* [Instructions to follow]:
Of the material below, only the lines from the line containing "- ScalarE: one" down to the line containing "not block itself." belong in the answer, written out exactly.

+ + + + +

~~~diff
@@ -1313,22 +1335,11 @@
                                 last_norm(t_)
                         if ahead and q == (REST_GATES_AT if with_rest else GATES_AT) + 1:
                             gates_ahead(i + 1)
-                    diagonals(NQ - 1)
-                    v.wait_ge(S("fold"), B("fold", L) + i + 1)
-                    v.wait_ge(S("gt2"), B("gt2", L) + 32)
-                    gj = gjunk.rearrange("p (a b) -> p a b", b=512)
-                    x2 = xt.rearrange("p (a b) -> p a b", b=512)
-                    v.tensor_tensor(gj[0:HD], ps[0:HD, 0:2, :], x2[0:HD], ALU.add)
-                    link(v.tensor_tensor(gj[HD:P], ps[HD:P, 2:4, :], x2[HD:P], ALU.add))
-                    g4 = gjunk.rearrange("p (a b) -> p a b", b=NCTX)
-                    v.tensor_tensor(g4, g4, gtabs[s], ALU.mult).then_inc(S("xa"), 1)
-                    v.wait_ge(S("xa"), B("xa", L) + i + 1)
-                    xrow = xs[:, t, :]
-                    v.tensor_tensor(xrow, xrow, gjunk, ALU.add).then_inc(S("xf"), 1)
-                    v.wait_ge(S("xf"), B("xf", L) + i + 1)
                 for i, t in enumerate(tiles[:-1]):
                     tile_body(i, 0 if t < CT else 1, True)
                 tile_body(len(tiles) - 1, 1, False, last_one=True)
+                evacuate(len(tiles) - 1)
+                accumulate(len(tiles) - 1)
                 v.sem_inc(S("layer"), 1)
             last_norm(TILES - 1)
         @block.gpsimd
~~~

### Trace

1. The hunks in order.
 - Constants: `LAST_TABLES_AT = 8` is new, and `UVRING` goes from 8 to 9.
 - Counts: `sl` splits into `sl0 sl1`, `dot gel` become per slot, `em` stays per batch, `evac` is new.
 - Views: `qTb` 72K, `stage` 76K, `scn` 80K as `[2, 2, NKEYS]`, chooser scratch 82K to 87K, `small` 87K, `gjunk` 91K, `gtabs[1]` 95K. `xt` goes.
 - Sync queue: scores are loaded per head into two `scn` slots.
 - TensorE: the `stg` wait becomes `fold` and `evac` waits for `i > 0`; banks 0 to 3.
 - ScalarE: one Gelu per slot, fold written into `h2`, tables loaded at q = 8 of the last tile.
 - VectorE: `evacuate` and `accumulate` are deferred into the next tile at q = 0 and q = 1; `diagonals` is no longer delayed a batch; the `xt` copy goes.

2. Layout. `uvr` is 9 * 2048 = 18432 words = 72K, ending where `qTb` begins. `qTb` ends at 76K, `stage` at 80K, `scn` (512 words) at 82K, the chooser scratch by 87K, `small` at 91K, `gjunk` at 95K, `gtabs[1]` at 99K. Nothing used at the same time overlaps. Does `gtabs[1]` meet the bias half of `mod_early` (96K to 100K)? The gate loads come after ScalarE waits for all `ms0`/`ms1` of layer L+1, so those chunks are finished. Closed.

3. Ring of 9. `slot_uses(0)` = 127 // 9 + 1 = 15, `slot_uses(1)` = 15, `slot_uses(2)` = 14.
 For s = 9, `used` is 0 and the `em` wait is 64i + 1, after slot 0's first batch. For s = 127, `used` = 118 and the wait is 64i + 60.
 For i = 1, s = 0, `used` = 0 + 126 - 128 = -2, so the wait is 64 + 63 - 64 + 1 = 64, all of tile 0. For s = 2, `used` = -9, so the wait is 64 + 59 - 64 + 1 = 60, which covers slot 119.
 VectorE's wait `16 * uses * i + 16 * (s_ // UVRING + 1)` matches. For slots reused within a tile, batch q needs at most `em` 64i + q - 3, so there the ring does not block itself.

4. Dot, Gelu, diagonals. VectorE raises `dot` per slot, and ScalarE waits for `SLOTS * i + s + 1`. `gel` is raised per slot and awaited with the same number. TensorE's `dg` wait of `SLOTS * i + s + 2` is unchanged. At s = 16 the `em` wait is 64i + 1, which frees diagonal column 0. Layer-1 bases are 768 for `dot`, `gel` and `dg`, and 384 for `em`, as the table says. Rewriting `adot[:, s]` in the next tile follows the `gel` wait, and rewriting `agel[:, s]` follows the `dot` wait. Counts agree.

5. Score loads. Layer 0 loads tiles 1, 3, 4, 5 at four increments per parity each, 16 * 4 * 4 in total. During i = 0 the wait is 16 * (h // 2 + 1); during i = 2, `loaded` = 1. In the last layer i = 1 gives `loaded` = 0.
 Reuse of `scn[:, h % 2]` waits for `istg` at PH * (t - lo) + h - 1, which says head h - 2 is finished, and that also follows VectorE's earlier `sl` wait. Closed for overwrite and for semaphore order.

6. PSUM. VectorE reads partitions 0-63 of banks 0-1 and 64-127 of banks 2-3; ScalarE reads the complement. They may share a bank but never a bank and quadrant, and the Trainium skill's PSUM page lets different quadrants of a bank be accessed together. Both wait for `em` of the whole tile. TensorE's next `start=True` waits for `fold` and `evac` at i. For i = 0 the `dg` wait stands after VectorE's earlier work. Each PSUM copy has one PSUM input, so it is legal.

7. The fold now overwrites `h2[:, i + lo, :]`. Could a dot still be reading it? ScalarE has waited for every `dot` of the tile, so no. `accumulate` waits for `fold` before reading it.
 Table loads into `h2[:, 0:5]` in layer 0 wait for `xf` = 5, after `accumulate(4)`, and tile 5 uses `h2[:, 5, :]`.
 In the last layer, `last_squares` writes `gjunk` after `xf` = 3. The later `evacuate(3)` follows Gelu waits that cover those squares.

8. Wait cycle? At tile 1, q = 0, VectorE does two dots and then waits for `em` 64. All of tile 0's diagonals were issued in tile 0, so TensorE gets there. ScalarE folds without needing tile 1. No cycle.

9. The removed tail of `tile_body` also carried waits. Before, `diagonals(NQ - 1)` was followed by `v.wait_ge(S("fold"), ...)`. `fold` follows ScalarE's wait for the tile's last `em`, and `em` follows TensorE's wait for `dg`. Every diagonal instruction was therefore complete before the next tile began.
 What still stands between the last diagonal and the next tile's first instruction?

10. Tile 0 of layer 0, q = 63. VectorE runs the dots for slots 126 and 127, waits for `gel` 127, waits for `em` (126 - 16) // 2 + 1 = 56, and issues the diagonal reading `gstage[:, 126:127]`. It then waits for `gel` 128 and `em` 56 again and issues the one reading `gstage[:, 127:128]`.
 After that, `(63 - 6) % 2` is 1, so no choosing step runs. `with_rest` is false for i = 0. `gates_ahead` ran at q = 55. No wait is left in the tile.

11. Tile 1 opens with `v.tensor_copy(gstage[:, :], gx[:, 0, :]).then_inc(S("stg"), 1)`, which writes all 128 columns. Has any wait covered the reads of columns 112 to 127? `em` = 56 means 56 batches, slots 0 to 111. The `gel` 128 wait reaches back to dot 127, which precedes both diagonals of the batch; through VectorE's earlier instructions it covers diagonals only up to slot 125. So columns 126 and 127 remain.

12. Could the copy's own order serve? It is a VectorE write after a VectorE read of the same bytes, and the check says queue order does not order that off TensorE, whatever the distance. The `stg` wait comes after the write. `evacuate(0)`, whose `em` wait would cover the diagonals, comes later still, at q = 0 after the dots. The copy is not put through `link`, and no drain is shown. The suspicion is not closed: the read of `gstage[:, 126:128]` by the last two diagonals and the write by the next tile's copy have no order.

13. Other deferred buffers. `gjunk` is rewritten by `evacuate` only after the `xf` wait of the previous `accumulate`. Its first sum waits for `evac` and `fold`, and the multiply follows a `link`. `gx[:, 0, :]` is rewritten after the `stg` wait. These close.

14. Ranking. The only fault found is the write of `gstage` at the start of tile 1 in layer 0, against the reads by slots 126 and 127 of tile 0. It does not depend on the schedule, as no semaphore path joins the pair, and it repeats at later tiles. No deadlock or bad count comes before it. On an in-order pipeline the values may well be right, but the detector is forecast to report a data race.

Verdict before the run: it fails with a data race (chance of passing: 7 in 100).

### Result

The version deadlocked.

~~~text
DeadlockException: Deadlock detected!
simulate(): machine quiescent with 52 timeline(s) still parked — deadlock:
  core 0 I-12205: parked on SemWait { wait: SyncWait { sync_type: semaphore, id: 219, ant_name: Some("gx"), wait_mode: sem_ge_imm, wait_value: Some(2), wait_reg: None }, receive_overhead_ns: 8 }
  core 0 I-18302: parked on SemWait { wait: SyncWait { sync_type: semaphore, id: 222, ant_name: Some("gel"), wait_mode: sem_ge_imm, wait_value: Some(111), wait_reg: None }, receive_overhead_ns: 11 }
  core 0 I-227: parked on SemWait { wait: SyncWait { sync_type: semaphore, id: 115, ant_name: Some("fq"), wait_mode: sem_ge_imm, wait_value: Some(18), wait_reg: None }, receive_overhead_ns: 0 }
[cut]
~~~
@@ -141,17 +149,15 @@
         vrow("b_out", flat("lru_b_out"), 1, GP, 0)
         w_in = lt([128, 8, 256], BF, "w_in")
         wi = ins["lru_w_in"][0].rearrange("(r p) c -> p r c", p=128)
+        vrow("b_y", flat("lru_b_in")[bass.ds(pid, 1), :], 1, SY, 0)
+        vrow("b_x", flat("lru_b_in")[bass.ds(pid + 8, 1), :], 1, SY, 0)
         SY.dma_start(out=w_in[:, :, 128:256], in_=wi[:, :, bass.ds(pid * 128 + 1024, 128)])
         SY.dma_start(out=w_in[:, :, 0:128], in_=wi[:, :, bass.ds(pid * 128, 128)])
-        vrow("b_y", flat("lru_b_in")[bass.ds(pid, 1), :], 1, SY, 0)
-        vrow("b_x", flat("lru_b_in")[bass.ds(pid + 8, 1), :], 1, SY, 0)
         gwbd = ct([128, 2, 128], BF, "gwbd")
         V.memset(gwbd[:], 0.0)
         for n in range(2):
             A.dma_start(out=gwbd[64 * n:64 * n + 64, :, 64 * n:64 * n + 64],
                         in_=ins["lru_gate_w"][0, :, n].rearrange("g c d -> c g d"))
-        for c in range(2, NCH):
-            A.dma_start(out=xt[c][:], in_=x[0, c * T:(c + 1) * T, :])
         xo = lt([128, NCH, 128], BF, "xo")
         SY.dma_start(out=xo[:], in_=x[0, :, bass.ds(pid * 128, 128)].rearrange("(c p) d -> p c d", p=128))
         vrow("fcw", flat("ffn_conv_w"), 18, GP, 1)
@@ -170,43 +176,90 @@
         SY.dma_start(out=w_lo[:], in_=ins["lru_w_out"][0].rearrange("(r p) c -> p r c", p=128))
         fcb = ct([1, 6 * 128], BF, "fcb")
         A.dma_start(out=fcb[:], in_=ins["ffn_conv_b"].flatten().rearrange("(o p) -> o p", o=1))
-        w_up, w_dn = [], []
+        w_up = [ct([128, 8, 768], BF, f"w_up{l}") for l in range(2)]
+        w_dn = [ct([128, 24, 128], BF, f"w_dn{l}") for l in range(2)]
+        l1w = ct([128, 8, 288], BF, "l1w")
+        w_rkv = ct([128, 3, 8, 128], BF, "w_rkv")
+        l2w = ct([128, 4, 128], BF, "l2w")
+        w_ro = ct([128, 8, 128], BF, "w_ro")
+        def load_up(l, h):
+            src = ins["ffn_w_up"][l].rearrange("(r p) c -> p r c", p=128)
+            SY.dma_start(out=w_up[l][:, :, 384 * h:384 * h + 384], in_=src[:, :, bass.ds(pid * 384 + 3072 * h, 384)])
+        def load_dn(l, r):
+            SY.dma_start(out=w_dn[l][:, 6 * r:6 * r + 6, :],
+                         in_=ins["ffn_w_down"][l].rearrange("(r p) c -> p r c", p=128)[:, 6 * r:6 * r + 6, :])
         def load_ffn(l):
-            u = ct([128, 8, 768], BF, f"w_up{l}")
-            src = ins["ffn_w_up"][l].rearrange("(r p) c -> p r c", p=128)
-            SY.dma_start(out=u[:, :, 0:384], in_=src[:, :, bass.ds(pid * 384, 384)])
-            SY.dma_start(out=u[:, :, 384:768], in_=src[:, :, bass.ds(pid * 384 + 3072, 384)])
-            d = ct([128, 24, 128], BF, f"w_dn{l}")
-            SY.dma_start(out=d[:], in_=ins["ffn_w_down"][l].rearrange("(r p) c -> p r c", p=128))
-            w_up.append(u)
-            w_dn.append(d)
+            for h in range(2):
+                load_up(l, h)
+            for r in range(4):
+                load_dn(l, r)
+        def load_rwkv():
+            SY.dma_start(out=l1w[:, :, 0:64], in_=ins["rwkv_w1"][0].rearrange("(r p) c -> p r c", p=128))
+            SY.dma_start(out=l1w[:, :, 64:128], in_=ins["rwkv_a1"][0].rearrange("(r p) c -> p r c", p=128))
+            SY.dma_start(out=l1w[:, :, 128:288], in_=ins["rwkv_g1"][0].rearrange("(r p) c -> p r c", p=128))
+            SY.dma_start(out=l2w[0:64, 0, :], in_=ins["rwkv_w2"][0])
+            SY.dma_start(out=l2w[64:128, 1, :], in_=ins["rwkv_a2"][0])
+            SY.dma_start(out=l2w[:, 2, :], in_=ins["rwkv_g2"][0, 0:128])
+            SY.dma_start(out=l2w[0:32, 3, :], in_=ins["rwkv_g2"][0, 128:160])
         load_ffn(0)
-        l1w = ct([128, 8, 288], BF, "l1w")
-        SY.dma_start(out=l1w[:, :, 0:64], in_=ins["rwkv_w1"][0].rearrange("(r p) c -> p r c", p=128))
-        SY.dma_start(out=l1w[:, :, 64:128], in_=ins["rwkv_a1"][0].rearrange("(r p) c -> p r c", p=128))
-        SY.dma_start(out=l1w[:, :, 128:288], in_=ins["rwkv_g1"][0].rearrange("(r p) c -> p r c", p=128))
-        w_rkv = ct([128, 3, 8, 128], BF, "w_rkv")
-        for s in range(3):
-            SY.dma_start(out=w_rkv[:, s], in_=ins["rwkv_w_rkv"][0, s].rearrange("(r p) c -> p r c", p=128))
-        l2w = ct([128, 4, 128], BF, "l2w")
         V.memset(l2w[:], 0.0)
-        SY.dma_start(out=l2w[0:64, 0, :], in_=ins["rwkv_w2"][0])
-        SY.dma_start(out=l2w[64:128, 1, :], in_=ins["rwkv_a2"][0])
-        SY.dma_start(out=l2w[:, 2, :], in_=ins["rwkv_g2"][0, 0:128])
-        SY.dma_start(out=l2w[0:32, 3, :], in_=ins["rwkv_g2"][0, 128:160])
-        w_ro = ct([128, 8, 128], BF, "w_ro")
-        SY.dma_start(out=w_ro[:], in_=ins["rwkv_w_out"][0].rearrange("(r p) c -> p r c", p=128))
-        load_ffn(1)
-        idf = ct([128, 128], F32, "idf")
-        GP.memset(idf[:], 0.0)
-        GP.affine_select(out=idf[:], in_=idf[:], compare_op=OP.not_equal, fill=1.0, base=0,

+ + + + +

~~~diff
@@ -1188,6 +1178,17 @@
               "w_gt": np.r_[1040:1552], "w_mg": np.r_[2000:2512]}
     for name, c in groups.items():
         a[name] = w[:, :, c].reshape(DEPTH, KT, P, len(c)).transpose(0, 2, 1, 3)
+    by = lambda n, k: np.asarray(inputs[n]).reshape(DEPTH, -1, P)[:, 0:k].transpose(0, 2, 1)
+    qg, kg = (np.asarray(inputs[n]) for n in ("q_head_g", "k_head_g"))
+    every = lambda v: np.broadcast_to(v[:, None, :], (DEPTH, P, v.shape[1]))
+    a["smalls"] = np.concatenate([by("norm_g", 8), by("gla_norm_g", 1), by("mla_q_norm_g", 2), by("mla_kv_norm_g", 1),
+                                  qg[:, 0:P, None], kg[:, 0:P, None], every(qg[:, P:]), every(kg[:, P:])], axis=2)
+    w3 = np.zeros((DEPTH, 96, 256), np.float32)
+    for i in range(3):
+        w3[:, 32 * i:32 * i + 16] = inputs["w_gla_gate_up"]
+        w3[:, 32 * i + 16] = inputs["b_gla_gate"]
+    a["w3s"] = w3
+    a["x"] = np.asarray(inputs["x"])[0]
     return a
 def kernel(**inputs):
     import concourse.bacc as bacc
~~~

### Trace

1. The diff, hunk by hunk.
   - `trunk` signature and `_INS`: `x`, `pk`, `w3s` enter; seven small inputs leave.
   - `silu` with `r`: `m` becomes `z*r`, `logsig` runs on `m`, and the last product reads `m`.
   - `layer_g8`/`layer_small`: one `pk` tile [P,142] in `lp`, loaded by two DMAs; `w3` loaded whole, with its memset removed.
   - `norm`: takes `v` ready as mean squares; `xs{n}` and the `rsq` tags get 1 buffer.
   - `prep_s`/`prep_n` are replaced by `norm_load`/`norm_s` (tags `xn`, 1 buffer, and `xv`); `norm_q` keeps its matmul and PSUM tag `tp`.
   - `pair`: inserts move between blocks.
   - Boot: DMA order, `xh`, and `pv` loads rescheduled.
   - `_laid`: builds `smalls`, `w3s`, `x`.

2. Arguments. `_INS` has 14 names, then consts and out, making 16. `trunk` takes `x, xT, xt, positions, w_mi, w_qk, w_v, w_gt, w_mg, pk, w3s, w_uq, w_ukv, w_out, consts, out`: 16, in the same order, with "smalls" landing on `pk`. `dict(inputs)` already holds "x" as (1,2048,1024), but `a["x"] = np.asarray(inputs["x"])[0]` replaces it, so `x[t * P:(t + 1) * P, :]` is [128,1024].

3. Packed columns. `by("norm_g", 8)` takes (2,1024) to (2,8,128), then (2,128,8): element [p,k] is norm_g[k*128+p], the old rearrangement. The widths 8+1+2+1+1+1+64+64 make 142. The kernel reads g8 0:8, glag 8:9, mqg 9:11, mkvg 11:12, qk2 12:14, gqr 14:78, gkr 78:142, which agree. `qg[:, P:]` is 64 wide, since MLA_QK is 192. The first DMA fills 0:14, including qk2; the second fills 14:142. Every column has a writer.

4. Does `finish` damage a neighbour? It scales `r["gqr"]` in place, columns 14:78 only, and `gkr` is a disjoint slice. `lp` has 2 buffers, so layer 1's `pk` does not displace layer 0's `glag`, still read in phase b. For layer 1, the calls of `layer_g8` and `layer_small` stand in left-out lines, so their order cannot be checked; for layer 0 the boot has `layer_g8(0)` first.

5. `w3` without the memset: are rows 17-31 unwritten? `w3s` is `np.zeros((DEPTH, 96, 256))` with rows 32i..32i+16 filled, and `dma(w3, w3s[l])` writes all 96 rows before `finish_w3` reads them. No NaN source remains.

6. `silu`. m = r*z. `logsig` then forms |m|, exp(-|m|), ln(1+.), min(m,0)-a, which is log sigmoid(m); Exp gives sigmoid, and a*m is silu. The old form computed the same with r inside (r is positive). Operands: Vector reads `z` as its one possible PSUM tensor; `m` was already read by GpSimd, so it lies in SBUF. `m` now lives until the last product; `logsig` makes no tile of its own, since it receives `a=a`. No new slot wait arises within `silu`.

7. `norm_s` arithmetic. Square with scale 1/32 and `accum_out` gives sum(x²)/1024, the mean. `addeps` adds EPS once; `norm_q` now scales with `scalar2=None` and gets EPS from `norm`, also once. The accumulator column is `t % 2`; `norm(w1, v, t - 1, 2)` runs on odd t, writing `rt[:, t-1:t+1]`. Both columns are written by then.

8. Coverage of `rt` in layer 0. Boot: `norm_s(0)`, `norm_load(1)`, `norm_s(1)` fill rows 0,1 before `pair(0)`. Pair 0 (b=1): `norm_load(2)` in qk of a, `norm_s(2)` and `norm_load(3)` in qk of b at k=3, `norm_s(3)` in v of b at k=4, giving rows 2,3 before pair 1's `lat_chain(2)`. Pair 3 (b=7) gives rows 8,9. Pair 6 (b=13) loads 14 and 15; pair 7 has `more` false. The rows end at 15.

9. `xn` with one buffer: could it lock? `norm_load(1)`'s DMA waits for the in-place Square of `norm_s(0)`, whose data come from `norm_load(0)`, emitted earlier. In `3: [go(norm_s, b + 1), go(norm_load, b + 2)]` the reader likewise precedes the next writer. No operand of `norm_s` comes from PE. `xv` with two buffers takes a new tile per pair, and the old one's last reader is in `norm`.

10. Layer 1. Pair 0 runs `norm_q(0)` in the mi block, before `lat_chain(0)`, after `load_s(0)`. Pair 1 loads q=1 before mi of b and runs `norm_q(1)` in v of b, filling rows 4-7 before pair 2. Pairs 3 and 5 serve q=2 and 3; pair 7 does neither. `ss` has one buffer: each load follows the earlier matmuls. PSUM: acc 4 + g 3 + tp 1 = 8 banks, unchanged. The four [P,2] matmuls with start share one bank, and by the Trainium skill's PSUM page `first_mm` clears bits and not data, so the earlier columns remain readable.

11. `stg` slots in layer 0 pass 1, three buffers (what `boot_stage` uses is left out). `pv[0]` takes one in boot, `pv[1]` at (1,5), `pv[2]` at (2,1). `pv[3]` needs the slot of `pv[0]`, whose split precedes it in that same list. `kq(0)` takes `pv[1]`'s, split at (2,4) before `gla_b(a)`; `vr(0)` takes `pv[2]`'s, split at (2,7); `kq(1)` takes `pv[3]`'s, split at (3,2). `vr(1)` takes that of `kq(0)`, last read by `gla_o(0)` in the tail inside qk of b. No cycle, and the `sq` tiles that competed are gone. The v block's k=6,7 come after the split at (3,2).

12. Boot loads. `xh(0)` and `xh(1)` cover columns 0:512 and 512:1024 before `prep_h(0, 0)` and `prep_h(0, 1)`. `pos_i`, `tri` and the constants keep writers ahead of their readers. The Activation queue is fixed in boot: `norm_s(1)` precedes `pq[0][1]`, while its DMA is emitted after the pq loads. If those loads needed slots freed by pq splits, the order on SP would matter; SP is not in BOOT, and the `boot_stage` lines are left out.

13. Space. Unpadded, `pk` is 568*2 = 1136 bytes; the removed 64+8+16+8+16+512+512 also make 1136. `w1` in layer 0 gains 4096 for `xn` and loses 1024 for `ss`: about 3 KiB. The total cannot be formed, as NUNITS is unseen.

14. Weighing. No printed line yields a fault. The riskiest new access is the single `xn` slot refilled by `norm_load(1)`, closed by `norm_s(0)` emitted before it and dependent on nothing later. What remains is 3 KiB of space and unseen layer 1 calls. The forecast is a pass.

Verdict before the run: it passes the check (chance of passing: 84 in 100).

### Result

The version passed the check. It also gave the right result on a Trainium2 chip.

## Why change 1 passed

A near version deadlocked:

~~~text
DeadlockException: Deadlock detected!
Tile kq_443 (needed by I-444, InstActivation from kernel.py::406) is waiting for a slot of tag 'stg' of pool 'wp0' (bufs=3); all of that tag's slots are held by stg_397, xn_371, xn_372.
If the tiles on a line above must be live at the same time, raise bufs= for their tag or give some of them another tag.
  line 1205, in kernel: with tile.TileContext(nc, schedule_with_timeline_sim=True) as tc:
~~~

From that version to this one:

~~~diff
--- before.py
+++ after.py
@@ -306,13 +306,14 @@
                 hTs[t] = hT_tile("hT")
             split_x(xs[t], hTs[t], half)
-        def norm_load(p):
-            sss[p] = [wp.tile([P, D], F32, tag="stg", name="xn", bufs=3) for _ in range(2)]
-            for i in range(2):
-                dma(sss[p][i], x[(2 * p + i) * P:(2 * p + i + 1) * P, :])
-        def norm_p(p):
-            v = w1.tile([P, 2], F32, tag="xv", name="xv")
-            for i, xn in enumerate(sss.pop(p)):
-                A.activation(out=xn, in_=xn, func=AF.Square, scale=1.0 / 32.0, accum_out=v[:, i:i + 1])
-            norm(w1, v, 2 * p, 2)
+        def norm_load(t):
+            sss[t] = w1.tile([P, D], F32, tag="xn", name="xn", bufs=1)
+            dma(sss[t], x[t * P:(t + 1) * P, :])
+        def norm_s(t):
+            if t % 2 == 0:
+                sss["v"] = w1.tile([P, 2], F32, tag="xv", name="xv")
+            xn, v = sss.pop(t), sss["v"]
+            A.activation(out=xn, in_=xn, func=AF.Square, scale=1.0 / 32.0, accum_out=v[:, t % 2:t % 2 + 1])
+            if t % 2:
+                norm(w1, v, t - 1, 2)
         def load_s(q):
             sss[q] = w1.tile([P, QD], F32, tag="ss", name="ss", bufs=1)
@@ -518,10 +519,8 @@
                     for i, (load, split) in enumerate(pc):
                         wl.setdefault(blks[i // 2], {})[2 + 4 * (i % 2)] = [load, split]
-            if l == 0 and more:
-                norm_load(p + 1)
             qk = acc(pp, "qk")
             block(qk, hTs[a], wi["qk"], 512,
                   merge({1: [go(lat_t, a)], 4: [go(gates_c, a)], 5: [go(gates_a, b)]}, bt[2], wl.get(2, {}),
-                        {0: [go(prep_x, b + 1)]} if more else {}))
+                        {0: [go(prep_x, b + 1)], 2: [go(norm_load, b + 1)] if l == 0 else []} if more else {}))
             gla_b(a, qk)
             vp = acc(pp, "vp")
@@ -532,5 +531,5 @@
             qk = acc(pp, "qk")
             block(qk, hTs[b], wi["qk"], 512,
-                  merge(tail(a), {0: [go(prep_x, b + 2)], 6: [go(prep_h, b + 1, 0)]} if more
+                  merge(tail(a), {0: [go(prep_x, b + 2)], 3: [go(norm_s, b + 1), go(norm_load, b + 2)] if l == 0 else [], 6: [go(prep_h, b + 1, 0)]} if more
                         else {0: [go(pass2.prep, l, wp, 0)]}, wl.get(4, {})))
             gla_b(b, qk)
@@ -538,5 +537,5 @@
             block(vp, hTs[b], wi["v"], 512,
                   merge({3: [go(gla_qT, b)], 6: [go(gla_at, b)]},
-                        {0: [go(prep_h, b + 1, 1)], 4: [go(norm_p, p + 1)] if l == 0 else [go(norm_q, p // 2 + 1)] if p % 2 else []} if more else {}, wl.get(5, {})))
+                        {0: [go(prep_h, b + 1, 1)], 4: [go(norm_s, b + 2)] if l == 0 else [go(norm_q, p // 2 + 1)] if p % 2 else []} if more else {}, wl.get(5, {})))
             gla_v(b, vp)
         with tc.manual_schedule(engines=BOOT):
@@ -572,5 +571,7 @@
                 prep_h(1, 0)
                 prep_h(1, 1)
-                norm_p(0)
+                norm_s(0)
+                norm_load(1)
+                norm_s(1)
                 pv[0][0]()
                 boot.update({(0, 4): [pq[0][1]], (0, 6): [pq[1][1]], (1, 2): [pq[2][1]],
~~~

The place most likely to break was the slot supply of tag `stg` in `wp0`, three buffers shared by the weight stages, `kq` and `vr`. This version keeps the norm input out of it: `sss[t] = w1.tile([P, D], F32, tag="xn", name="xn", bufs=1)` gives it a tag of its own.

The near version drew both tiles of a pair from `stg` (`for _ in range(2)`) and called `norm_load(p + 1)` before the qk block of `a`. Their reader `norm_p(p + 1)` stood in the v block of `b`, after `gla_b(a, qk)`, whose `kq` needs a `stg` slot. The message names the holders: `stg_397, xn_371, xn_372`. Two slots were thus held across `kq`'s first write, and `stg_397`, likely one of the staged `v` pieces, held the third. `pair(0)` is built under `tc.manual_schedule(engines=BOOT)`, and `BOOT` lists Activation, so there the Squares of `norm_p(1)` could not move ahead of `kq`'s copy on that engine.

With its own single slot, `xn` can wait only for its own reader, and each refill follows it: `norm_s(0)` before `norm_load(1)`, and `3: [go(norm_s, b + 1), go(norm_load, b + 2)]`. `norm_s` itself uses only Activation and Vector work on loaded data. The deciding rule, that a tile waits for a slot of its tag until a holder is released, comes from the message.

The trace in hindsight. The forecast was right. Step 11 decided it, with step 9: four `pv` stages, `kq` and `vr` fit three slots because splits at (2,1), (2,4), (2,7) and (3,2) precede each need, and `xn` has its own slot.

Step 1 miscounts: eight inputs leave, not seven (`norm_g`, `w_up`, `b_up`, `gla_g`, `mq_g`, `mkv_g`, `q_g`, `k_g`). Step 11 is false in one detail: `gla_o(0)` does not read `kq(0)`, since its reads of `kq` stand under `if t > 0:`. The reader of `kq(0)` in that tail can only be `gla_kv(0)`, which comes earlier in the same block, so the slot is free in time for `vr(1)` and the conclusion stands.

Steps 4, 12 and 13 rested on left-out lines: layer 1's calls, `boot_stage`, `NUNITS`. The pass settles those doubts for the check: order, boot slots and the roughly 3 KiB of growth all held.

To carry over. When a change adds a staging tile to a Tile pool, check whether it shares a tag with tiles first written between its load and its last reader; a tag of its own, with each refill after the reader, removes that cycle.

+ + + + +

* [Response area]:
 - ScalarE: one Gelu per slot, fold written into `h2`, tables loaded at q = 8 of the last tile.
 - VectorE: `evacuate` and `accumulate` are deferred into the next tile at q = 0 and q = 1; `diagonals` is no longer delayed a batch; the `xt` copy goes.

2. Layout. `uvr` is 9 * 2048 = 18432 words = 72K, ending where `qTb` begins. `qTb` ends at 76K, `stage` at 80K, `scn` (512 words) at 82K, the chooser scratch by 87K, `small` at 91K, `gjunk` at 95K, `gtabs[1]` at 99K. Nothing used at the same time overlaps. Does `gtabs[1]` meet the bias half of `mod_early` (96K to 100K)? The gate loads come after ScalarE waits for all `ms0`/`ms1` of layer L+1, so those chunks are finished. Closed.

3. Ring of 9. `slot_uses(0)` = 127 // 9 + 1 = 15, `slot_uses(1)` = 15, `slot_uses(2)` = 14.
 For s = 9, `used` is 0 and the `em` wait is 64i + 1, after slot 0's first batch. For s = 127, `used` = 118 and the wait is 64i + 60.
 For i = 1, s = 0, `used` = 0 + 126 - 128 = -2, so the wait is 64 + 63 - 64 + 1 = 64, all of tile 0. For s = 2, `used` = -9, so the wait is 64 + 59 - 64 + 1 = 60, which covers slot 119.
 VectorE's wait `16 * uses * i + 16 * (s_ // UVRING + 1)` matches. For slots reused within a tile, batch q needs at most `em` 64i + q - 3, so there the ring does not block itself.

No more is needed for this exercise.